Description of the task >> Match on the string "nothing" in the entries below and return every matching line.

+ + + + +

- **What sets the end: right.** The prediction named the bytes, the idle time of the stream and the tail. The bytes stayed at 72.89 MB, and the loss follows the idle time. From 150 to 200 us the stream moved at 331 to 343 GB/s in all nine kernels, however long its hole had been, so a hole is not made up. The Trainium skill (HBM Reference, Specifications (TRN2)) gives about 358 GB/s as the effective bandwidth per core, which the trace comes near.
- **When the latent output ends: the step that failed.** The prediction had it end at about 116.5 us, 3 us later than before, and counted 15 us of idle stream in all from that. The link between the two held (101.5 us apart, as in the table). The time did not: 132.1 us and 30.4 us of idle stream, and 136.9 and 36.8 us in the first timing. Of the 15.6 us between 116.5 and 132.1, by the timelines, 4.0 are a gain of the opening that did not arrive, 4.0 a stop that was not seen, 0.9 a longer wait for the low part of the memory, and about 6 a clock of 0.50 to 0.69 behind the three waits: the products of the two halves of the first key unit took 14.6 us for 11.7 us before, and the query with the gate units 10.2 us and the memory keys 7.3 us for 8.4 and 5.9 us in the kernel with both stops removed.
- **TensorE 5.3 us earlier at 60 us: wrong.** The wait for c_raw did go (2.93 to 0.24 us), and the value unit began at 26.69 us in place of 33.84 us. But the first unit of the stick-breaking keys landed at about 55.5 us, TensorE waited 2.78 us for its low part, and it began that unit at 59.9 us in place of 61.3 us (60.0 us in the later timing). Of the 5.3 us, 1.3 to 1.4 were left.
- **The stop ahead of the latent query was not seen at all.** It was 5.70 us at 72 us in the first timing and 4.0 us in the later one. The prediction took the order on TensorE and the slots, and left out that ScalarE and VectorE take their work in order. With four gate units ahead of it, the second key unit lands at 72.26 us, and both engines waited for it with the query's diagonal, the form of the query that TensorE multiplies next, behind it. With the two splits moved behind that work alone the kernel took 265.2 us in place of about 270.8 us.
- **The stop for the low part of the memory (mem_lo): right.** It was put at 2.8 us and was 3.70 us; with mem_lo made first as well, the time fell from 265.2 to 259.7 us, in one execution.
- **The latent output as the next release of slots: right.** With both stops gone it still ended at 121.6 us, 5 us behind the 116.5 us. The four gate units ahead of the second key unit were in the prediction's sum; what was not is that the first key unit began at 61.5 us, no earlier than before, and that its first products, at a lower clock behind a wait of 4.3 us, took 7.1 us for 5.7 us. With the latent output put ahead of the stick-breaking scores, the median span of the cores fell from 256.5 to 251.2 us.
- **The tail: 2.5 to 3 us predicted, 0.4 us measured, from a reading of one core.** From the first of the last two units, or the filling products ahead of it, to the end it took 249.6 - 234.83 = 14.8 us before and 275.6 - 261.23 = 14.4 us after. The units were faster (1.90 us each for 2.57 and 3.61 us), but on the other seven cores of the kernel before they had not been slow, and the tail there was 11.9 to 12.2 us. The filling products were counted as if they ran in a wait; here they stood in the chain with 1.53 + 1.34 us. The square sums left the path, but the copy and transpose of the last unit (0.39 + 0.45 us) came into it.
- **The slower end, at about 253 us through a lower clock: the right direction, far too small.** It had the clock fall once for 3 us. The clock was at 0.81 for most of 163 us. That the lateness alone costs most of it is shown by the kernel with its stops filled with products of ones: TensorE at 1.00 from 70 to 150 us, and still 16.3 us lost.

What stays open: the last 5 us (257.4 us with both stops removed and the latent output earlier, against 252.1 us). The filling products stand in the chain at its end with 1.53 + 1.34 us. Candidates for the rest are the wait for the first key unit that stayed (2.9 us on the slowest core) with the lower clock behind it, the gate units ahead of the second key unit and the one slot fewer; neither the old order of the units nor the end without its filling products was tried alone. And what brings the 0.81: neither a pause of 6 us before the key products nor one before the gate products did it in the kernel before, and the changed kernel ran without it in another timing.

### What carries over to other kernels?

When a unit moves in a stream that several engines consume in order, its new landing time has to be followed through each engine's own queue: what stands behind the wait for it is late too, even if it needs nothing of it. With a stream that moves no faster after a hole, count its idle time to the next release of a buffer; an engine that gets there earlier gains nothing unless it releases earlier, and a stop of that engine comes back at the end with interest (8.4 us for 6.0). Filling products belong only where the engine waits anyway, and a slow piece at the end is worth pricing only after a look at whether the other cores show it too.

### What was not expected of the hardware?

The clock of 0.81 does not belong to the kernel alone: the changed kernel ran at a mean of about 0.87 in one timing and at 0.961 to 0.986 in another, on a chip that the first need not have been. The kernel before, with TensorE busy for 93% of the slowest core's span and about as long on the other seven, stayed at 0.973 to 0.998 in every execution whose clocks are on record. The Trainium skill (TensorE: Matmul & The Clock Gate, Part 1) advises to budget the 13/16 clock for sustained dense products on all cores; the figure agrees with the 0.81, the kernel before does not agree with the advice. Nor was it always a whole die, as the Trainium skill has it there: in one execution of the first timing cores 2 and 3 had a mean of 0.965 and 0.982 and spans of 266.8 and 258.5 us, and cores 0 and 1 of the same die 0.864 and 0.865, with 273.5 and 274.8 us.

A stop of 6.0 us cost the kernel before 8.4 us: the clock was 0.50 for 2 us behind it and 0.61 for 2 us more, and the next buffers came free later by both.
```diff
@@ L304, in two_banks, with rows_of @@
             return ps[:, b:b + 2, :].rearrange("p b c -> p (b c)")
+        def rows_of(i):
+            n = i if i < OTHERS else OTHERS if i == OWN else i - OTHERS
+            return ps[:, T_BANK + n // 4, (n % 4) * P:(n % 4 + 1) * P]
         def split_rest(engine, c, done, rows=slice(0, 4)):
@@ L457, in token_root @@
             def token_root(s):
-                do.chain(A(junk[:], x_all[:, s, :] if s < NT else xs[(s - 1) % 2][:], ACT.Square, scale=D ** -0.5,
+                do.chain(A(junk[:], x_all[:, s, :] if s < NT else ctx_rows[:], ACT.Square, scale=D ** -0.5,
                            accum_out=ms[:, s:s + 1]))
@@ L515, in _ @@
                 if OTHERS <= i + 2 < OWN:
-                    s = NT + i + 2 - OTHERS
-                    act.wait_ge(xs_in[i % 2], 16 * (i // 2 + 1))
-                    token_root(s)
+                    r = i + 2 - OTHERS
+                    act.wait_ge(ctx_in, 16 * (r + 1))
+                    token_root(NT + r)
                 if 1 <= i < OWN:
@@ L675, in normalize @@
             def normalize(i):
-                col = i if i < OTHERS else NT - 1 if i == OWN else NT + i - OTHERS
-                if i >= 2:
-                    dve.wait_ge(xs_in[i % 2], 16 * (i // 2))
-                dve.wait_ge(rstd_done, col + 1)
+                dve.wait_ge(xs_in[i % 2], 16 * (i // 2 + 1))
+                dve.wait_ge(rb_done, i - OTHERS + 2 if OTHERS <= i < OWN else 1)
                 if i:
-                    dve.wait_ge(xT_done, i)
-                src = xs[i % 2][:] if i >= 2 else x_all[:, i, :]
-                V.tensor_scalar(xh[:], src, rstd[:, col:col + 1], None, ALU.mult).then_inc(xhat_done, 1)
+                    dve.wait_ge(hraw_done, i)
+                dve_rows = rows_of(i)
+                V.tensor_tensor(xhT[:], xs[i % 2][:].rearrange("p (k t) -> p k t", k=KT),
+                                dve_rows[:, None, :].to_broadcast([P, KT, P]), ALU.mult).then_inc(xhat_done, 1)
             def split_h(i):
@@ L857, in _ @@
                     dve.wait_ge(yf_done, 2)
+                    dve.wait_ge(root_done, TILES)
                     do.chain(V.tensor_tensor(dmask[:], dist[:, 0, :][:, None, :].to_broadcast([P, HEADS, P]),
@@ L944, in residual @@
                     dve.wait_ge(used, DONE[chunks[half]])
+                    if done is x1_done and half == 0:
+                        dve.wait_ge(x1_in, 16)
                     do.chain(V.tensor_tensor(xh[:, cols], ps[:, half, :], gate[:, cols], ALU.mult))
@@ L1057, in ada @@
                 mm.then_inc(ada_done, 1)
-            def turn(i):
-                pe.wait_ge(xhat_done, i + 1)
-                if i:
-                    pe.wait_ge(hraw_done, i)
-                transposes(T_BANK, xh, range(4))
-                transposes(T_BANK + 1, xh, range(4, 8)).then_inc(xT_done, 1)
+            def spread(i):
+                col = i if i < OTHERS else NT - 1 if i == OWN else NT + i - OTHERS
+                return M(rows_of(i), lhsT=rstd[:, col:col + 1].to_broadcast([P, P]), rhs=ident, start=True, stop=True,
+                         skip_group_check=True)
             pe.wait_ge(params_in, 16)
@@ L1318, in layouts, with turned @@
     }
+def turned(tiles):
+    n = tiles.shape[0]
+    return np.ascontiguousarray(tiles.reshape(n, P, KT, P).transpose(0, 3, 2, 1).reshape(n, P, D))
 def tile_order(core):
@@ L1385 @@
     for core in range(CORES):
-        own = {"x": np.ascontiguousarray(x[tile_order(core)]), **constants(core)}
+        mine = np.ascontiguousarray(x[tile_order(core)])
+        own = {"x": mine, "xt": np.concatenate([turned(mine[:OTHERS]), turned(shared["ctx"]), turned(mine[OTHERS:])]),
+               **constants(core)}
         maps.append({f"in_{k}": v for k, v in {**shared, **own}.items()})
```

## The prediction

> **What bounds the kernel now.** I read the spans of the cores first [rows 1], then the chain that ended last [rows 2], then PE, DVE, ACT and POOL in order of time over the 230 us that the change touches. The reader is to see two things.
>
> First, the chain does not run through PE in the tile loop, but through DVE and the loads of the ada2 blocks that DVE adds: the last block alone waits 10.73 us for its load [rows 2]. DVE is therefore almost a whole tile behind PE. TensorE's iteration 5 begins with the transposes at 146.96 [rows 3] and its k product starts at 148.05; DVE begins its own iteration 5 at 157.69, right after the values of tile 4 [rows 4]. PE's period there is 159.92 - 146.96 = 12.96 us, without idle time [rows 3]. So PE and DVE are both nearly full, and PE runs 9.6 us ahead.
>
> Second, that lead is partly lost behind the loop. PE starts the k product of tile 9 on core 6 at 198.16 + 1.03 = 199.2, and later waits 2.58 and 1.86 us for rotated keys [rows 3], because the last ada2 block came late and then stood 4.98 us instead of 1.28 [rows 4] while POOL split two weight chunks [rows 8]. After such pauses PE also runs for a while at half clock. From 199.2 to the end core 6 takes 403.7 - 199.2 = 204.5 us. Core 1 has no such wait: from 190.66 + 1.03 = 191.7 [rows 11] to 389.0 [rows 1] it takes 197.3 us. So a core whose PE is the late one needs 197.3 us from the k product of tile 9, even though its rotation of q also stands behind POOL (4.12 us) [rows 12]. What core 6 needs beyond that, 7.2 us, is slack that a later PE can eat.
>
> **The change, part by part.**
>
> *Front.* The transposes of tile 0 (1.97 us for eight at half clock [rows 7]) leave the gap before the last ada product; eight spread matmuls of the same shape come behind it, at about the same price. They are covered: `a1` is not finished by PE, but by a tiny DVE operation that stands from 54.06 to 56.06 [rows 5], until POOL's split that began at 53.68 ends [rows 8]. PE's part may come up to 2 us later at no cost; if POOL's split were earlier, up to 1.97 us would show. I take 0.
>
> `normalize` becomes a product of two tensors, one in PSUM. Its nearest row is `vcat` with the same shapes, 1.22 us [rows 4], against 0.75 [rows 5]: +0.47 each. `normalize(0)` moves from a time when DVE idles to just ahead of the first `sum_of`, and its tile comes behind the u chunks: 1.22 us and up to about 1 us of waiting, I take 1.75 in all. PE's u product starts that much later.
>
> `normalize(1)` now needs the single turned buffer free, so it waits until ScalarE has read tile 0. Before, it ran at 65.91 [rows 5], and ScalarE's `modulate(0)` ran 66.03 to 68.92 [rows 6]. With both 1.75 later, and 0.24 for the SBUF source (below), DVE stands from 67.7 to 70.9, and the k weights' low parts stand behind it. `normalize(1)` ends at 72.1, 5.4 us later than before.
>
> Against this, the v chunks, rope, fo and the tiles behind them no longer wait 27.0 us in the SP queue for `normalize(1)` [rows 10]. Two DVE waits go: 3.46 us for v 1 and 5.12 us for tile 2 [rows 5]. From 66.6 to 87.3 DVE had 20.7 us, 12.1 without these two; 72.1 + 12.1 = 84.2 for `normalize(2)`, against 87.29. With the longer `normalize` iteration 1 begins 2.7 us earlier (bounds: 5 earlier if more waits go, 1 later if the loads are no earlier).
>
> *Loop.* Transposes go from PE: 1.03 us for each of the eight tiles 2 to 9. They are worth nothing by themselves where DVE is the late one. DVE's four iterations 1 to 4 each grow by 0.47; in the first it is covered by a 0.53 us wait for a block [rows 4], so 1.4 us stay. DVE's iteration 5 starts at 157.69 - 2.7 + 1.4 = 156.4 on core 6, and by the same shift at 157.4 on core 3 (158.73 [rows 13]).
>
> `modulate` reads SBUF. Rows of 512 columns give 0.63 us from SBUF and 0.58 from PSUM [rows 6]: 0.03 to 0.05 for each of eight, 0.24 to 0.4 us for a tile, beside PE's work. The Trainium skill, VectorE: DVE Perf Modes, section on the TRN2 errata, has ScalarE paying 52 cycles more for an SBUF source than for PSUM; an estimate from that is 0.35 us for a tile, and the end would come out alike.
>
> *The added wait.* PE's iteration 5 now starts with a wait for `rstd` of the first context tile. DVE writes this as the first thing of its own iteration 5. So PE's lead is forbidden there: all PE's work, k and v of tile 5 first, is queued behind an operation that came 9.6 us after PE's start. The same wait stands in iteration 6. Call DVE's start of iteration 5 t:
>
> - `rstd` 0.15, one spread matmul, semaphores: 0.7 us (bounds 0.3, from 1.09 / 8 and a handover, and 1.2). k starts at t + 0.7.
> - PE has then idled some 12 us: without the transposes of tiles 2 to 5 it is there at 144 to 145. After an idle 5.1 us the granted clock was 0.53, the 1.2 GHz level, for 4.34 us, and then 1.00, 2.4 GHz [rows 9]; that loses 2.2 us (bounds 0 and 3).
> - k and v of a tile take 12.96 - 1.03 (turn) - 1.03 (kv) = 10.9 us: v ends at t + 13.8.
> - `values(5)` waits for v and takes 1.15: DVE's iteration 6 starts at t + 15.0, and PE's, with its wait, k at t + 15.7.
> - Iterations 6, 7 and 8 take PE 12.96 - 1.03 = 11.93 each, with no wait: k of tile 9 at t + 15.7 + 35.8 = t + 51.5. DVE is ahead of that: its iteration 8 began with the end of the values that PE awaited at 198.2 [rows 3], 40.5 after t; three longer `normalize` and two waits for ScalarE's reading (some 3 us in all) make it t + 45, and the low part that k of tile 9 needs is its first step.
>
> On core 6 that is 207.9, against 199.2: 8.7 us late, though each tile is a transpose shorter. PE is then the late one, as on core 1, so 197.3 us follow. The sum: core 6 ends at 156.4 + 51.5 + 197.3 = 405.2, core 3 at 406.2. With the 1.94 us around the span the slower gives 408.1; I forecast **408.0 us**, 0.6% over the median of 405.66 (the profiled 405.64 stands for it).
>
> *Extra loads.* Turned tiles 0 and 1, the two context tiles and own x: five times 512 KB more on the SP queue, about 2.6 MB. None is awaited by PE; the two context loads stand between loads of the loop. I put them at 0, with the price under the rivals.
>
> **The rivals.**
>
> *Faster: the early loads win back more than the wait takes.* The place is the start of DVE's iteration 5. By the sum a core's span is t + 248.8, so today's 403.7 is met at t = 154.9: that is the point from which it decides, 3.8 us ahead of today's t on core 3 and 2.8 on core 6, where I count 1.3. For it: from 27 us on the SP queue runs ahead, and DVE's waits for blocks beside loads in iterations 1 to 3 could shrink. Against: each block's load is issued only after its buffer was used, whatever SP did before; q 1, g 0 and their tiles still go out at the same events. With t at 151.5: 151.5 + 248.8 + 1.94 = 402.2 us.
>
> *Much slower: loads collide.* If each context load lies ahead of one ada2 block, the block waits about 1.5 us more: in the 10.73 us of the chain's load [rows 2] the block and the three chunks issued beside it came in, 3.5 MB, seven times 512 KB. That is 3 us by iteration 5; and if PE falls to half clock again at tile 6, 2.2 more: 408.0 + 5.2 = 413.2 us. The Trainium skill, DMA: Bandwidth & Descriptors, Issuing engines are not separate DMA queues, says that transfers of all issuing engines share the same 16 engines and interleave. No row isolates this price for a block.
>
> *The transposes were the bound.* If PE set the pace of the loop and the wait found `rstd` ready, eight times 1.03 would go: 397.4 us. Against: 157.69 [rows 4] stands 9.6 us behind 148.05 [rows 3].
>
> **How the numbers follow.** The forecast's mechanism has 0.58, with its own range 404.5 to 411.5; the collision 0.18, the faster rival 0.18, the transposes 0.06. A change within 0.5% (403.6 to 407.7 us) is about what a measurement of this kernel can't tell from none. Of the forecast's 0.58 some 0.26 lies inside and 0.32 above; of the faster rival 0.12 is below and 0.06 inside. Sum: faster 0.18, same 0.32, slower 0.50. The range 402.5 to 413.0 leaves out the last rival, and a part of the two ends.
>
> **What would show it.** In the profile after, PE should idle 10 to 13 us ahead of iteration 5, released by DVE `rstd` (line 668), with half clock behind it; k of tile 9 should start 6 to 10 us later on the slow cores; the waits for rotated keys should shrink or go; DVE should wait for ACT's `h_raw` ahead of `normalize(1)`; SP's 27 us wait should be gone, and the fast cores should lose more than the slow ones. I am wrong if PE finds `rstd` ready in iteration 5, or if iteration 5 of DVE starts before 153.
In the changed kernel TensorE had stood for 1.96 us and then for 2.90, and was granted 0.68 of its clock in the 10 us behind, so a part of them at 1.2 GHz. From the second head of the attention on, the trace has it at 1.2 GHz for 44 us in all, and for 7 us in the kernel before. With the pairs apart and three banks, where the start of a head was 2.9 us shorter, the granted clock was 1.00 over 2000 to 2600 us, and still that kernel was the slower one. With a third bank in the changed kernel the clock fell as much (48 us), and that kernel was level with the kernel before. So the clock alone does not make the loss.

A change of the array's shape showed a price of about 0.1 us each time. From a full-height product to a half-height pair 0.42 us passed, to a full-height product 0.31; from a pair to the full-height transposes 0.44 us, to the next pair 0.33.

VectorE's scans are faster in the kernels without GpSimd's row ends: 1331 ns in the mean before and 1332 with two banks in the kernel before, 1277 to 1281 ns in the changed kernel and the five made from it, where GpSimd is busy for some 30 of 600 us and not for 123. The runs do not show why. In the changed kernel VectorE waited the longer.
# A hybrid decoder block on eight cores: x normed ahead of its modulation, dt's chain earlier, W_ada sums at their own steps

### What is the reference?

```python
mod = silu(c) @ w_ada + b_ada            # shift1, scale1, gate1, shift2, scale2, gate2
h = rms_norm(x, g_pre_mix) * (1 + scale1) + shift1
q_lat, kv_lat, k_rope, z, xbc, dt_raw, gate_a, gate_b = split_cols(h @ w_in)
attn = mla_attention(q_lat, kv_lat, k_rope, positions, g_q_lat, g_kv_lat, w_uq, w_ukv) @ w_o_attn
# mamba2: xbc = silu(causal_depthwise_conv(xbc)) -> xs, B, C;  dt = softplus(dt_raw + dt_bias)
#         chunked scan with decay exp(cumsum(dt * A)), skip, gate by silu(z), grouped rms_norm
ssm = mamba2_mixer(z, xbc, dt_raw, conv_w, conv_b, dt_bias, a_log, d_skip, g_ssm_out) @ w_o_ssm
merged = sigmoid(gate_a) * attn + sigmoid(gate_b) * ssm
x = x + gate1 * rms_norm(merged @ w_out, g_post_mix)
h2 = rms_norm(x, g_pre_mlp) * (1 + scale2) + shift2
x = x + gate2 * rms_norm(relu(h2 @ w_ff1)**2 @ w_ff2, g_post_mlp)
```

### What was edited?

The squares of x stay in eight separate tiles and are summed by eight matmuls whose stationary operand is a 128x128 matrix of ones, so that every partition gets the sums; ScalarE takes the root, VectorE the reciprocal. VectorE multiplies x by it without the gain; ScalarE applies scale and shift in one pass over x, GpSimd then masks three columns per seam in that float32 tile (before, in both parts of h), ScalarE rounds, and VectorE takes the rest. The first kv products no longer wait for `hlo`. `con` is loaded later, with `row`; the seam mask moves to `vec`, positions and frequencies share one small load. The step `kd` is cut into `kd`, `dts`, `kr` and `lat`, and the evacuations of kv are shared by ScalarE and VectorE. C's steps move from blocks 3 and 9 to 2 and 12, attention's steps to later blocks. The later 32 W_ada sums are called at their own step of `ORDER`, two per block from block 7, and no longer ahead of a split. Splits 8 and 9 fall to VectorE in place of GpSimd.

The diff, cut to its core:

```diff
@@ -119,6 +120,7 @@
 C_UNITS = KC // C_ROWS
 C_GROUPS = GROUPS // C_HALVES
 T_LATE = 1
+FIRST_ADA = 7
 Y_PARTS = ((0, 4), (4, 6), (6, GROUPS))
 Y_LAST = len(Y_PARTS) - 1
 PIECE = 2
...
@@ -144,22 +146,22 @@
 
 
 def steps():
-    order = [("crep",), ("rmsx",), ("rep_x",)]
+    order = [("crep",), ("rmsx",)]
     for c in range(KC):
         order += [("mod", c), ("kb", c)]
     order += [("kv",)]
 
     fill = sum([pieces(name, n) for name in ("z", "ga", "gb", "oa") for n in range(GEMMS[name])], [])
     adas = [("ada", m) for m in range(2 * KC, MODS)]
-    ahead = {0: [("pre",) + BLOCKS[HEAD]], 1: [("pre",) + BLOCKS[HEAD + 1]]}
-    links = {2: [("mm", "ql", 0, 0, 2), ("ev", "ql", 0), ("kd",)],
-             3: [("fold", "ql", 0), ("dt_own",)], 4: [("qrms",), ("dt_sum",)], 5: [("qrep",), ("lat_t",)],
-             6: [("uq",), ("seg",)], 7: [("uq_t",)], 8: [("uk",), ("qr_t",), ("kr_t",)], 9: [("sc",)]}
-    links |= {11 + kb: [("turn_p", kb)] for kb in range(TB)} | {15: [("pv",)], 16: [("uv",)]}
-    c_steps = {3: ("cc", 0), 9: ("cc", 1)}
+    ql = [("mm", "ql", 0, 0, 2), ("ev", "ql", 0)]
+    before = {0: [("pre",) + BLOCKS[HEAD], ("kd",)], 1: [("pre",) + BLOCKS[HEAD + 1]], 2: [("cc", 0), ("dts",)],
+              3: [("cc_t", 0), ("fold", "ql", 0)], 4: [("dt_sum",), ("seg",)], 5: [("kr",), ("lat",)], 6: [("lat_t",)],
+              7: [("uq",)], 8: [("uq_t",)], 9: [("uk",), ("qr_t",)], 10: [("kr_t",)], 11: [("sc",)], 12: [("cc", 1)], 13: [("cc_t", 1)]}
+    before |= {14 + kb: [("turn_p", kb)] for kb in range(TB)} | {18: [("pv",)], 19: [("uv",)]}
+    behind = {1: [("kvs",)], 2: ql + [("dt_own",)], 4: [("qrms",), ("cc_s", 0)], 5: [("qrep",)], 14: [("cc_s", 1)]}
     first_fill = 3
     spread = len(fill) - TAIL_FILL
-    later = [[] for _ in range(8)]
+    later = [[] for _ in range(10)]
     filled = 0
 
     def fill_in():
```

+ + + + +

Your solution >>
When a unit moves in a stream that several engines consume in order, its new landing time has to be followed through each engine's own queue: what stands behind the wait for it is late too, even if it needs nothing of it. With a stream that moves no faster after a hole, count its idle time to the next release of a buffer; an engine that gets there earlier gains nothing unless it releases earlier, and a stop of that engine comes back at the end with interest (8.4 us for 6.0). Filling products belong only where the engine waits anyway, and a slow piece at the end is worth pricing only after a look at whether the other cores show it too.
> *Loop.* Transposes go from PE: 1.03 us for each of the eight tiles 2 to 9. They are worth nothing by themselves where DVE is the late one. DVE's four iterations 1 to 4 each grow by 0.47; in the first it is covered by a 0.53 us wait for a block [rows 4], so 1.4 us stay. DVE's iteration 5 starts at 157.69 - 2.7 + 1.4 = 156.4 on core 6, and by the same shift at 157.4 on core 3 (158.73 [rows 13]).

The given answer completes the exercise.